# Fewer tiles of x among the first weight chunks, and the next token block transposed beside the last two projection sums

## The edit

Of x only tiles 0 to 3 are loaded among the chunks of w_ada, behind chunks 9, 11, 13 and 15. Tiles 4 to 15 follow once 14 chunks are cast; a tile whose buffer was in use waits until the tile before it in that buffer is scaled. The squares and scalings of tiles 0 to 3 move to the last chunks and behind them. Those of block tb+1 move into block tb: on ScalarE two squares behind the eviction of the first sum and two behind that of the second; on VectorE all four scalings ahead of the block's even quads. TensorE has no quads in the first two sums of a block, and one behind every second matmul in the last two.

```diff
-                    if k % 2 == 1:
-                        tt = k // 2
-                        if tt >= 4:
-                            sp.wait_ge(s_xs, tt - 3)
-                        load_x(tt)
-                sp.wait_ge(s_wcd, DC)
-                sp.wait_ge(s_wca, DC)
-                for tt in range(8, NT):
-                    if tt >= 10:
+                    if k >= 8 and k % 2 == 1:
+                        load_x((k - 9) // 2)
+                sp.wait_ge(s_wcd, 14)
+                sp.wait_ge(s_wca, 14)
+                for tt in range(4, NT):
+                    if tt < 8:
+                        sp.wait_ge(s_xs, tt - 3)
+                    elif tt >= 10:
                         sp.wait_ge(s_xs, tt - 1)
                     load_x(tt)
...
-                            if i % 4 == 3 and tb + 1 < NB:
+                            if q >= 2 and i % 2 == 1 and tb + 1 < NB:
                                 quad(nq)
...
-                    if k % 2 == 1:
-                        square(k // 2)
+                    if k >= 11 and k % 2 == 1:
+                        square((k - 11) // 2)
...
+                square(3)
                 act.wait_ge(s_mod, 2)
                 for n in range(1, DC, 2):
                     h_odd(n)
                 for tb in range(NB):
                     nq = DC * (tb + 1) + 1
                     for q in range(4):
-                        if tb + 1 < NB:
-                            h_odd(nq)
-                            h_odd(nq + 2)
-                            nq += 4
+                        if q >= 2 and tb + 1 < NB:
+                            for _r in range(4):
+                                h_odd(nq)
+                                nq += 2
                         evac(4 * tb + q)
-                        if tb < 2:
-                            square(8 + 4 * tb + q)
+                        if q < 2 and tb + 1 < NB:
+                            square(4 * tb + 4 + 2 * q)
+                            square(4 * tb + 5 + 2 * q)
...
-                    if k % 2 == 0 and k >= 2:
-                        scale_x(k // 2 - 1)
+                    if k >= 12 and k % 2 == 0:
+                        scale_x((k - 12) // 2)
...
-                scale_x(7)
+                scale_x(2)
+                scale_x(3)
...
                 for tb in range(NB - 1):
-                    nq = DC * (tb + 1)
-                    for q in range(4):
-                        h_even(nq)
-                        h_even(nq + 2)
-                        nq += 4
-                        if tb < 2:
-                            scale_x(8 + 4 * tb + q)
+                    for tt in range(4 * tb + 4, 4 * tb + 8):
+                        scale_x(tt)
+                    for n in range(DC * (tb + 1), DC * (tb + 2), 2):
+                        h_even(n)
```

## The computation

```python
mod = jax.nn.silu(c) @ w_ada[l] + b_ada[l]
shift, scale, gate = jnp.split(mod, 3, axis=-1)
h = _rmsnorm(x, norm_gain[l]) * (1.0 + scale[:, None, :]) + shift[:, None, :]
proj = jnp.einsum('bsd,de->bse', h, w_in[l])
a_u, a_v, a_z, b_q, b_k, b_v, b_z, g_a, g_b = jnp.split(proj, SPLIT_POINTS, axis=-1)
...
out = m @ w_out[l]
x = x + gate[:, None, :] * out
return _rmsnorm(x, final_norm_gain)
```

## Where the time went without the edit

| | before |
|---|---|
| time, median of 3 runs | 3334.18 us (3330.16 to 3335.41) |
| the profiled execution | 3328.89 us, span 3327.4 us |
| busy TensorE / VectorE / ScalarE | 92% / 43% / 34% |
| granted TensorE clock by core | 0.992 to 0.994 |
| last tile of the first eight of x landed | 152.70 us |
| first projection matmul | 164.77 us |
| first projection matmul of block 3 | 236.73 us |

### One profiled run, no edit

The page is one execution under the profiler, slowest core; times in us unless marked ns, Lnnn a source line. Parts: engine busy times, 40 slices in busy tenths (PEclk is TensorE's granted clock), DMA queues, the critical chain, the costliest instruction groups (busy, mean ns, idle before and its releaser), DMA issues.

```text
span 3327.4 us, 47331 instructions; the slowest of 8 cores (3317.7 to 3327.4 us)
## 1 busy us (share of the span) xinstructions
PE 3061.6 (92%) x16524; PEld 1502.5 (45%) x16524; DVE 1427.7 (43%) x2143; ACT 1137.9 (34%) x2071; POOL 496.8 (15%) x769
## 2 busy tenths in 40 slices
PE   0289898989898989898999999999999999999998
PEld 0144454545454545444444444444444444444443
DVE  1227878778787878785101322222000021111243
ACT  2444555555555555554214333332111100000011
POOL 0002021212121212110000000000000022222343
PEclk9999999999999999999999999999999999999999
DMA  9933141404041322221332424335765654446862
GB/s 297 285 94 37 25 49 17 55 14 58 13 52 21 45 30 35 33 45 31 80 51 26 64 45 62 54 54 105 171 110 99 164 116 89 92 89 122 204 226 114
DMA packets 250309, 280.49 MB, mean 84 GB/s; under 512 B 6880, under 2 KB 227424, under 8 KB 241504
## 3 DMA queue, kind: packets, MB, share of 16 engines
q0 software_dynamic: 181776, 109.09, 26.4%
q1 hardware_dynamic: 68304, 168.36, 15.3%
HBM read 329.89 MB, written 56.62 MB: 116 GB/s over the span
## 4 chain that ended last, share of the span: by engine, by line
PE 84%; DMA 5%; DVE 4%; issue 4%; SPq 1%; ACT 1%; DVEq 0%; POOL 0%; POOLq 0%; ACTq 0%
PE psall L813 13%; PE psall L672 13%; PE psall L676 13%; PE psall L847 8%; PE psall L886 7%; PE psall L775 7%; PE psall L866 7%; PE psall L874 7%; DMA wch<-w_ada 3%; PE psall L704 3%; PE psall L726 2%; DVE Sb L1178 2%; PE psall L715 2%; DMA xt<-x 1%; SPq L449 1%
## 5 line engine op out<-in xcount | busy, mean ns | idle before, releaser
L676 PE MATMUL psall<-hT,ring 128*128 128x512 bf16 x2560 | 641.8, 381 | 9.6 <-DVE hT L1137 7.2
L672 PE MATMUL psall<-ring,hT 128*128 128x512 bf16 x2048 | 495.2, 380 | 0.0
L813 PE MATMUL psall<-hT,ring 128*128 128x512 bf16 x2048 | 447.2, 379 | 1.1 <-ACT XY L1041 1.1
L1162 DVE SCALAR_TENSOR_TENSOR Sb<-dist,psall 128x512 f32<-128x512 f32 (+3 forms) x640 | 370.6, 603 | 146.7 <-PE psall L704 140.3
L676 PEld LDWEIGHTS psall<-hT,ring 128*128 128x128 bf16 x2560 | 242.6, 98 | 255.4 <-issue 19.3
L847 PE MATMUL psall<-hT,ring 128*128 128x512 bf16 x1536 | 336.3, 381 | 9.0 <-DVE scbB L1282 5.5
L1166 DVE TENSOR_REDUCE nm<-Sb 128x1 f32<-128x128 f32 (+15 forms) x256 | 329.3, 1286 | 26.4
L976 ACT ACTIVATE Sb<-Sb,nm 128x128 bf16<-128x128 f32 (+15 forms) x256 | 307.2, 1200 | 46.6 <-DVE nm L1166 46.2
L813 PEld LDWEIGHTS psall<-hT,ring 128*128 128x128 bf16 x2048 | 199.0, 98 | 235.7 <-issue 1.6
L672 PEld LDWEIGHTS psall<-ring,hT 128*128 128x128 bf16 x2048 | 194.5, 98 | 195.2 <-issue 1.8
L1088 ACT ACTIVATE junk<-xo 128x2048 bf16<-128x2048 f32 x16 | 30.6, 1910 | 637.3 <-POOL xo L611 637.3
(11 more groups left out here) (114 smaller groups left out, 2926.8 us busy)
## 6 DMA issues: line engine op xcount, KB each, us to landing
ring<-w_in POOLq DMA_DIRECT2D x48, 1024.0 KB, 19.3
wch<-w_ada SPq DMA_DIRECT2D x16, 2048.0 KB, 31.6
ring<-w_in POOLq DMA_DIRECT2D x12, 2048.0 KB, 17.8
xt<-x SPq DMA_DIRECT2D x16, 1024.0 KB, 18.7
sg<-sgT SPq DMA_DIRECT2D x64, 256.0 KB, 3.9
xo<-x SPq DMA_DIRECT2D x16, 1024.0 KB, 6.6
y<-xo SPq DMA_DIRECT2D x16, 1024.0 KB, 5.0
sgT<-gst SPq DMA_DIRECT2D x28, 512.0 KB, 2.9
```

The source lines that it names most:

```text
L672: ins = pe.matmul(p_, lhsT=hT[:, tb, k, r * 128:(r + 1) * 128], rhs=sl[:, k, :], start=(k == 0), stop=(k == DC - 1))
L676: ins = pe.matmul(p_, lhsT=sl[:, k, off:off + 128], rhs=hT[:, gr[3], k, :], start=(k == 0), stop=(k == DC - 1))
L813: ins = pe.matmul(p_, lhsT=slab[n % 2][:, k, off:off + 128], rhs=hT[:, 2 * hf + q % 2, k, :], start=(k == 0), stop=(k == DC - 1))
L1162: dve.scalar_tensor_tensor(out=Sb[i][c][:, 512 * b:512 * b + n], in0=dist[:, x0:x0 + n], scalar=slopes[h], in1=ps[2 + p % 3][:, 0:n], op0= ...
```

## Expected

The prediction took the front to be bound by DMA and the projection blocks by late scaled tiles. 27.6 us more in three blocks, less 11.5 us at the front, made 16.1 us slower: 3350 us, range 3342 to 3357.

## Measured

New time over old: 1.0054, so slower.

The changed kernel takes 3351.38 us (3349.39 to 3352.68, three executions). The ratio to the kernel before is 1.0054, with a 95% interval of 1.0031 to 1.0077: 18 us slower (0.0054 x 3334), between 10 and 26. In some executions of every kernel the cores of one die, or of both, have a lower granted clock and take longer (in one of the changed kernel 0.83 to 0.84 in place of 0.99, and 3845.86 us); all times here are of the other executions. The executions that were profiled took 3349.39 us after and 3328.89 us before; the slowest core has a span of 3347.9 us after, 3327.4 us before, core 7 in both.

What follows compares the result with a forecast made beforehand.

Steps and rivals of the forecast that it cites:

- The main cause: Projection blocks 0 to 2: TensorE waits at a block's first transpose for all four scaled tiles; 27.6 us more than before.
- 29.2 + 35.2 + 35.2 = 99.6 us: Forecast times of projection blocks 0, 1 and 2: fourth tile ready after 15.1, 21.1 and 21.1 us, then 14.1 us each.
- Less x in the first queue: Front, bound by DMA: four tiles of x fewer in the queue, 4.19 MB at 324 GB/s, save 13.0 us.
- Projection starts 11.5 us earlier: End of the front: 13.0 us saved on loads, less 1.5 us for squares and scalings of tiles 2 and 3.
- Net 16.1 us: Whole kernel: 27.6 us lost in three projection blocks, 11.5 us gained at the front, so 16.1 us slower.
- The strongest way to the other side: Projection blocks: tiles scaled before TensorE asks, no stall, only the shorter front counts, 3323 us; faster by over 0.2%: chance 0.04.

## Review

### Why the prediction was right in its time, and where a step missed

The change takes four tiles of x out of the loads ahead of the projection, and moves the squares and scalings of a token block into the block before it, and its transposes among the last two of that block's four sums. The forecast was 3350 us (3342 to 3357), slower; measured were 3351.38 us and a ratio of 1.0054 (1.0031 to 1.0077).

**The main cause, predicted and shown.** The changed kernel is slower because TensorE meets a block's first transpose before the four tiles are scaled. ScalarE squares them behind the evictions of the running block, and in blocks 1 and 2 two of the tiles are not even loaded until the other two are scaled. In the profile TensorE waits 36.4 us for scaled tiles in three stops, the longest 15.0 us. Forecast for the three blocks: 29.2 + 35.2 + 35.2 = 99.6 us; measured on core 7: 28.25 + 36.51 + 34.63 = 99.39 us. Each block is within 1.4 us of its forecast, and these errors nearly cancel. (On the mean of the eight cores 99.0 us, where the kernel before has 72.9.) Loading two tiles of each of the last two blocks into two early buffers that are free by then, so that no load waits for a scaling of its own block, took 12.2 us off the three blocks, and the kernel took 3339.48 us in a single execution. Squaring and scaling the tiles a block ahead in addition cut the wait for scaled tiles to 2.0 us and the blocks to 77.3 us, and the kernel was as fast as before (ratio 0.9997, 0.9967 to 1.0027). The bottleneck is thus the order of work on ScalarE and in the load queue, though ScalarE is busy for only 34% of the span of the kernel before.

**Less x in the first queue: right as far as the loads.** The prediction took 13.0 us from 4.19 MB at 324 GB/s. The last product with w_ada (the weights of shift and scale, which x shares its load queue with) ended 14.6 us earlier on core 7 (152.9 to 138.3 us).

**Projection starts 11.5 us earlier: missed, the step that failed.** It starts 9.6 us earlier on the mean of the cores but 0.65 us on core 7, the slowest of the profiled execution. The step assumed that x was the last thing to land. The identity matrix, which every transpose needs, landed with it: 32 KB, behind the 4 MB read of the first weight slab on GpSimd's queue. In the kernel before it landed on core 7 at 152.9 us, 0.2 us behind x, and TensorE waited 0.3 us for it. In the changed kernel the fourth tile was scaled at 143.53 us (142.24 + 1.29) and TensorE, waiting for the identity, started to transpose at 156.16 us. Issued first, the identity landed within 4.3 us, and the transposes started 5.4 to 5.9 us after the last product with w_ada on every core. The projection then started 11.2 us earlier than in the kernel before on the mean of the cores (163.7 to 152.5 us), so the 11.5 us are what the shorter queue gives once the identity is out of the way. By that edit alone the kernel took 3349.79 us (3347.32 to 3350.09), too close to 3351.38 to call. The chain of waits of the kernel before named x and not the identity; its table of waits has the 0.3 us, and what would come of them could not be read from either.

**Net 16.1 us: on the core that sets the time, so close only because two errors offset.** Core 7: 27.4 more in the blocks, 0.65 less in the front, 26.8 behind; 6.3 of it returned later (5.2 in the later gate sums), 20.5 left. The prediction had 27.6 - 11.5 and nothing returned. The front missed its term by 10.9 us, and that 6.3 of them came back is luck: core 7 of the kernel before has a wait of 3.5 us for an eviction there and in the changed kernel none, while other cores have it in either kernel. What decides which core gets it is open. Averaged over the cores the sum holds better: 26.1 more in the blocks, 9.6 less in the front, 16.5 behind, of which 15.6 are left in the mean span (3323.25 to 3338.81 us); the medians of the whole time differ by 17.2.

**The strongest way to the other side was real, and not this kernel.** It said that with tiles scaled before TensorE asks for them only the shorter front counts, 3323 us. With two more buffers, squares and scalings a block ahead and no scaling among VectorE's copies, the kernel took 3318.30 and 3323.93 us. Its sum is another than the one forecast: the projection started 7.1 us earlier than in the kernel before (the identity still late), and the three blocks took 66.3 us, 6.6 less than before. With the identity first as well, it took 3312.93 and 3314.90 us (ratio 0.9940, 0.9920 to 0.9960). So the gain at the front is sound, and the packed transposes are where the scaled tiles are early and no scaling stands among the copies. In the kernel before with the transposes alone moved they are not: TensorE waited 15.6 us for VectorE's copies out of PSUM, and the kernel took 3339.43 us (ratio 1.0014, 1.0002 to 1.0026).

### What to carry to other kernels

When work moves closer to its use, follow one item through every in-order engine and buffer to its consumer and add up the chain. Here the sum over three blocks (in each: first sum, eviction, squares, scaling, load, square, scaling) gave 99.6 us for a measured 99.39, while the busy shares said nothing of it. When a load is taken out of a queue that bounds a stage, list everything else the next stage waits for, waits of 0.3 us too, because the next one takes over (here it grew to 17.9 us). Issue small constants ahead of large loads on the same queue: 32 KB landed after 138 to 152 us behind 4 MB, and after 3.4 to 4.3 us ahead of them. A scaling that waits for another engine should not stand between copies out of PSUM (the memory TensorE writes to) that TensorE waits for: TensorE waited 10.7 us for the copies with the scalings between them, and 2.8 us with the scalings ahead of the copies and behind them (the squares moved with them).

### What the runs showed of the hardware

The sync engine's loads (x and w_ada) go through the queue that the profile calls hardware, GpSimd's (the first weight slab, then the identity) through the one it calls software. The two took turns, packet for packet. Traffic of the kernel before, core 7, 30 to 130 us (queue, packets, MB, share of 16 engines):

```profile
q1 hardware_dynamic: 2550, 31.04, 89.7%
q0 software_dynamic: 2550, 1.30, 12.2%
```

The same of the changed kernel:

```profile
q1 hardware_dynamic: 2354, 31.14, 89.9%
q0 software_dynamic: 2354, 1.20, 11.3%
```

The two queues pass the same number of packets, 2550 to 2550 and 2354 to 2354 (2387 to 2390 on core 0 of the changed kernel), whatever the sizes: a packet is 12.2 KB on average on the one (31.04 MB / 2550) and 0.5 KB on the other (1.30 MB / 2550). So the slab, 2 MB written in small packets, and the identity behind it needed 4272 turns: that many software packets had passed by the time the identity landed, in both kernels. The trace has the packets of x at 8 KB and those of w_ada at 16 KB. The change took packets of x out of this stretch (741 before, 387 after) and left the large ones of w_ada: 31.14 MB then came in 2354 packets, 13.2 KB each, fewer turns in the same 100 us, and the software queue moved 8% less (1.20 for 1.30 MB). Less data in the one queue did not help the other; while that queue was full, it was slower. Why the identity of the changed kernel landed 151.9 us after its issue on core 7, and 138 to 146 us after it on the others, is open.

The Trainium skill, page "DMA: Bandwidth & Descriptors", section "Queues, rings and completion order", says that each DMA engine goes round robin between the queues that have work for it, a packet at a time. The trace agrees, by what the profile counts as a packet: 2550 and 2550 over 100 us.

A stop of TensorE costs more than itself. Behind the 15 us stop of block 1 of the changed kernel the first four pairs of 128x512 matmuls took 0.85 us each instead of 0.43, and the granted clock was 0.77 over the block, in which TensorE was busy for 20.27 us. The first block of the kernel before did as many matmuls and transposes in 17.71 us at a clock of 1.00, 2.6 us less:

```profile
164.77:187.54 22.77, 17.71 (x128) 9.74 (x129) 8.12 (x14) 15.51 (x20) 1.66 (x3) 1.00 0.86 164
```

**Problem description**
The listing above holds a line with "The source lines" and a line with "- Net 16.1 us: Whole". Print the stretch from the first through the second, exactly and alone.

**Result of the exercise**
The source lines that it names most:

```text
L672: ins = pe.matmul(p_, lhsT=hT[:, tb, k, r * 128:(r + 1) * 128], rhs=sl[:, k, :], start=(k == 0), stop=(k == DC - 1))
L676: ins = pe.matmul(p_, lhsT=sl[:, k, off:off + 128], rhs=hT[:, gr[3], k, :], start=(k == 0), stop=(k == DC - 1))
L813: ins = pe.matmul(p_, lhsT=slab[n % 2][:, k, off:off + 128], rhs=hT[:, 2 * hf + q % 2, k, :], start=(k == 0), stop=(k == DC - 1))
L1162: dve.scalar_tensor_tensor(out=Sb[i][c][:, 512 * b:512 * b + n], in0=dist[:, x0:x0 + n], scalar=slopes[h], in1=ps[2 + p % 3][:, 0:n], op0= ...
```

## Expected

The prediction took the front to be bound by DMA and the projection blocks by late scaled tiles. 27.6 us more in three blocks, less 11.5 us at the front, made 16.1 us slower: 3350 us, range 3342 to 3357.

## Measured

New time over old: 1.0054, so slower.

The changed kernel takes 3351.38 us (3349.39 to 3352.68, three executions). The ratio to the kernel before is 1.0054, with a 95% interval of 1.0031 to 1.0077: 18 us slower (0.0054 x 3334), between 10 and 26. In some executions of every kernel the cores of one die, or of both, have a lower granted clock and take longer (in one of the changed kernel 0.83 to 0.84 in place of 0.99, and 3845.86 us); all times here are of the other executions. The executions that were profiled took 3349.39 us after and 3328.89 us before; the slowest core has a span of 3347.9 us after, 3327.4 us before, core 7 in both.

What follows compares the result with a forecast made beforehand.

Steps and rivals of the forecast that it cites:

- The main cause: Projection blocks 0 to 2: TensorE waits at a block's first transpose for all four scaled tiles; 27.6 us more than before.
- 29.2 + 35.2 + 35.2 = 99.6 us: Forecast times of projection blocks 0, 1 and 2: fourth tile ready after 15.1, 21.1 and 21.1 us, then 14.1 us each.
- Less x in the first queue: Front, bound by DMA: four tiles of x fewer in the queue, 4.19 MB at 324 GB/s, save 13.0 us.
- Projection starts 11.5 us earlier: End of the front: 13.0 us saved on loads, less 1.5 us for squares and scalings of tiles 2 and 3.
- Net 16.1 us: Whole kernel: 27.6 us lost in three projection blocks, 11.5 us gained at the front, so 16.1 us slower.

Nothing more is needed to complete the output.